Exercise goal: Note each line in the data holding the string "that" and report it.

[[ Source records open ]]

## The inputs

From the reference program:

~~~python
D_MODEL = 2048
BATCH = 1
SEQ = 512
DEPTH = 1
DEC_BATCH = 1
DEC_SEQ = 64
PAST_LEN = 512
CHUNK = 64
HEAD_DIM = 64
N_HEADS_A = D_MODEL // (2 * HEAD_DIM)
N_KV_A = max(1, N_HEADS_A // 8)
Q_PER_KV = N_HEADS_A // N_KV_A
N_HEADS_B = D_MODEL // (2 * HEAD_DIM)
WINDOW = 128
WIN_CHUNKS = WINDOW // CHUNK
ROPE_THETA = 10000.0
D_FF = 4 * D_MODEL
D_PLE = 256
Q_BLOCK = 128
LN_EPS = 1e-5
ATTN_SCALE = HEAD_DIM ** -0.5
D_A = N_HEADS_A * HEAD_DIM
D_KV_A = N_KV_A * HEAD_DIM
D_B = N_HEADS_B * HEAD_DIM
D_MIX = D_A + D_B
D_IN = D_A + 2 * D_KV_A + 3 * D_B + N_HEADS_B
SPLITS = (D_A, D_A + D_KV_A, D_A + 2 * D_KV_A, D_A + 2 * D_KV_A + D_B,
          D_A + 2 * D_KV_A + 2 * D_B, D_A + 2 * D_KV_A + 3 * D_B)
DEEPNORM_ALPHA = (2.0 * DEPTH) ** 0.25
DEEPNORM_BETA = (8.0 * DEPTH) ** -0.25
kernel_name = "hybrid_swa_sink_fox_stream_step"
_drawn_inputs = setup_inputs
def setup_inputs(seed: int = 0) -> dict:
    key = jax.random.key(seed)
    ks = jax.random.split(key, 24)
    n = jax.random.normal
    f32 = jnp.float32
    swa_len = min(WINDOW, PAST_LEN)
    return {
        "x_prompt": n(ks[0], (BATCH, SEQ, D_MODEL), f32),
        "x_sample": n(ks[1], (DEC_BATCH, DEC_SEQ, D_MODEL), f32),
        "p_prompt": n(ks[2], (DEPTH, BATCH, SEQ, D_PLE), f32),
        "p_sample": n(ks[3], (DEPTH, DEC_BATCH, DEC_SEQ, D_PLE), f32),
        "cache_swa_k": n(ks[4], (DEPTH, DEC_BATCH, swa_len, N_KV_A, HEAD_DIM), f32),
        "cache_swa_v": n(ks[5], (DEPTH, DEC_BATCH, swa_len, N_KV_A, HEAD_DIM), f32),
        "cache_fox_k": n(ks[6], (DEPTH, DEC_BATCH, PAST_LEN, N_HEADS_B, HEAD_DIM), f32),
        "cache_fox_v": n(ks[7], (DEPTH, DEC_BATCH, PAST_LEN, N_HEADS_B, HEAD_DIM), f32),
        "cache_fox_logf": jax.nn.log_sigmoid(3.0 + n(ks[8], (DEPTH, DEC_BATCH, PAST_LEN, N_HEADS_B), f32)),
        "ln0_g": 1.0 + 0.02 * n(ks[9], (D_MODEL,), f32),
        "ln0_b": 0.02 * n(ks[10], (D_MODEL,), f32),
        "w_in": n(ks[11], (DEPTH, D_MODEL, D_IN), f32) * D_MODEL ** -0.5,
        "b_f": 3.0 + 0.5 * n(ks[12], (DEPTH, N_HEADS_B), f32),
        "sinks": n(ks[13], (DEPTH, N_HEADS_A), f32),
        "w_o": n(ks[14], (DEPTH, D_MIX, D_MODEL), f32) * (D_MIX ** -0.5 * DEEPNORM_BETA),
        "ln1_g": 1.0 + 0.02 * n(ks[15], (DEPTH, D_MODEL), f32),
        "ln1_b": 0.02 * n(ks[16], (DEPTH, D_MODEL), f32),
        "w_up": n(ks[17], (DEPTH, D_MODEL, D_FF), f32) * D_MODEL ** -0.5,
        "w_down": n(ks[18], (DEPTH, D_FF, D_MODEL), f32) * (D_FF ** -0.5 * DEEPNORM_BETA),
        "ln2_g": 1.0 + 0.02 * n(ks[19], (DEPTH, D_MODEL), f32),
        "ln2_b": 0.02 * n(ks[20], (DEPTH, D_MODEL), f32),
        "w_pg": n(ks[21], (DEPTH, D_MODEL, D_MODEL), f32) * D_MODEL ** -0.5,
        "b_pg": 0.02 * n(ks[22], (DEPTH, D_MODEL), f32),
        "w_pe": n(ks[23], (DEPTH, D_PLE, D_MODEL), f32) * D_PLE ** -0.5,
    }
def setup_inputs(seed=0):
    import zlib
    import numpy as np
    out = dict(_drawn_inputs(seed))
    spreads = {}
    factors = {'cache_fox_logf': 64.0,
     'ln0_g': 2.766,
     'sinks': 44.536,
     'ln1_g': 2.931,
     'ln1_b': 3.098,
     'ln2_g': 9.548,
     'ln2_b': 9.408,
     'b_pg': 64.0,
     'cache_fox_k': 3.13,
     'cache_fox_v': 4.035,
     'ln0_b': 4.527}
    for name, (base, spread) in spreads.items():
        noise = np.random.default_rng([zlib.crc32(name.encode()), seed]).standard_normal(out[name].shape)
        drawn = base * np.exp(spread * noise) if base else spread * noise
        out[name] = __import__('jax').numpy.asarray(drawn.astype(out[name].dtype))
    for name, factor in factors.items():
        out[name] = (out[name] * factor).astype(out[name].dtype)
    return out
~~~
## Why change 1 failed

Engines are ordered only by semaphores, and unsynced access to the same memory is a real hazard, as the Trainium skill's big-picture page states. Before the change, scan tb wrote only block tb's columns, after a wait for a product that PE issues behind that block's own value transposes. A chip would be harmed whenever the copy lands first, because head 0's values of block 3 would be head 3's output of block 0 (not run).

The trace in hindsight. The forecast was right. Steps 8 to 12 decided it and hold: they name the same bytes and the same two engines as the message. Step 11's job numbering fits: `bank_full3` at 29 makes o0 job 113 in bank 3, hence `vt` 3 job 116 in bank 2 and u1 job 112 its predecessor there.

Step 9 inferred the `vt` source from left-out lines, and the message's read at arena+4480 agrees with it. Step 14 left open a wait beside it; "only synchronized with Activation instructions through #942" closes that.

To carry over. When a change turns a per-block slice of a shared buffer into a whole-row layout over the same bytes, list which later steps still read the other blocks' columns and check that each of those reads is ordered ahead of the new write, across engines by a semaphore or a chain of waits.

[[ Source records closed ]]

Answer:
Engines are ordered only by semaphores, and unsynced access to the same memory is a real hazard, as the Trainium skill's big-picture page states. Before the change, scan tb wrote only block tb's columns, after a wait for a product that PE issues behind that block's own value transposes. A chip would be harmed whenever the copy lands first, because head 0's values of block 3 would be head 3's output of block 0 (not run).
Step 9 inferred the `vt` source from left-out lines, and the message's read at arena+4480 agrees with it. Step 14 left open a wait beside it; "only synchronized with Activation instructions through #942" closes that.
To carry over. When a change turns a per-block slice of a shared buffer into a whole-row layout over the same bytes, list which later steps still read the other blocks' columns and check that each of those reads is ordered ahead of the new write, across engines by a semaphore or a chain of waits.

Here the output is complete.